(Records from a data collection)
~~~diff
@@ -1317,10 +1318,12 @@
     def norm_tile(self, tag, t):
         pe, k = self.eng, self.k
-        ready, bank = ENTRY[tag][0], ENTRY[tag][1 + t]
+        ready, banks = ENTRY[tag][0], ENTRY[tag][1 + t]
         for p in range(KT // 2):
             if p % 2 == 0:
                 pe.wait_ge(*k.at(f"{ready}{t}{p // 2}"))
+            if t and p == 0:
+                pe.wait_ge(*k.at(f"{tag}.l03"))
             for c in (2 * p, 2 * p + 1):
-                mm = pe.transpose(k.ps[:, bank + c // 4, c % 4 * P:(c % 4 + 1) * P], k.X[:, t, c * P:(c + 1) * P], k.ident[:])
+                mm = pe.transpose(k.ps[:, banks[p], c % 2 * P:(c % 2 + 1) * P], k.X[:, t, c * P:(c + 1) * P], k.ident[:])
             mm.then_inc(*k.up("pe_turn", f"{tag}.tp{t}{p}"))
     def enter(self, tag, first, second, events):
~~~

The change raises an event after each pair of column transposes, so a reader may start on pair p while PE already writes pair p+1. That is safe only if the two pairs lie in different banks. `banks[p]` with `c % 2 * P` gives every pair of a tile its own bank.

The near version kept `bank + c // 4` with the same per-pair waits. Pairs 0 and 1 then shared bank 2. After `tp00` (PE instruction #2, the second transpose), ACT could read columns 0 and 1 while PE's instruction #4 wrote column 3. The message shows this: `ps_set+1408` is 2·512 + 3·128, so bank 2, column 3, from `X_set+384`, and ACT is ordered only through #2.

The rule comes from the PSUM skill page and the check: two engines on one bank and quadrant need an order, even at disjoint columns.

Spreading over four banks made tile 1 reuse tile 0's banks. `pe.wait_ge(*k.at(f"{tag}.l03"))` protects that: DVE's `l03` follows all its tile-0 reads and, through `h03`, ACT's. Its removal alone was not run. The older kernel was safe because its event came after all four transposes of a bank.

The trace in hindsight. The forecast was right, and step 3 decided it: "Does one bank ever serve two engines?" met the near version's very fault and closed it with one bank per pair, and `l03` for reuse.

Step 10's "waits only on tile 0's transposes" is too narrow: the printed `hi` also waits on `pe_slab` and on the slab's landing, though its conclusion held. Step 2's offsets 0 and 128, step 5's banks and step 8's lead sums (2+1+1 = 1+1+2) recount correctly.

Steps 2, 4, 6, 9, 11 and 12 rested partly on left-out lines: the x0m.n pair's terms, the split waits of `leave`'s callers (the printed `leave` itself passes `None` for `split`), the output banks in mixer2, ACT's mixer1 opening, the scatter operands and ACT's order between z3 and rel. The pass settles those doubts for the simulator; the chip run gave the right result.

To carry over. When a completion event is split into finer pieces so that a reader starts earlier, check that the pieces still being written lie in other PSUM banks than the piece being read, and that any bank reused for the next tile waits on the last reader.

**What is being asked**
With the line holding "The near version kept" as the first and the line holding "1+1+2) recount correctly." as the last, set down that range of the entries above exactly, and nothing else.

**Answer box**
The near version kept `bank + c // 4` with the same per-pair waits. Pairs 0 and 1 then shared bank 2. After `tp00` (PE instruction #2, the second transpose), ACT could read columns 0 and 1 while PE's instruction #4 wrote column 3. The message shows this: `ps_set+1408` is 2·512 + 3·128, so bank 2, column 3, from `X_set+384`, and ACT is ordered only through #2.

The rule comes from the PSUM skill page and the check: two engines on one bank and quadrant need an order, even at disjoint columns.

Spreading over four banks made tile 1 reuse tile 0's banks. `pe.wait_ge(*k.at(f"{tag}.l03"))` protects that: DVE's `l03` follows all its tile-0 reads and, through `h03`, ACT's. Its removal alone was not run. The older kernel was safe because its event came after all four transposes of a bank.

The trace in hindsight. The forecast was right, and step 3 decided it: "Does one bank ever serve two engines?" met the near version's very fault and closed it with one bank per pair, and `l03` for reuse.

Step 10's "waits only on tile 0's transposes" is too narrow: the printed `hi` also waits on `pe_slab` and on the slab's landing, though its conclusion held. Step 2's offsets 0 and 128, step 5's banks and step 8's lead sums (2+1+1 = 1+1+2) recount correctly.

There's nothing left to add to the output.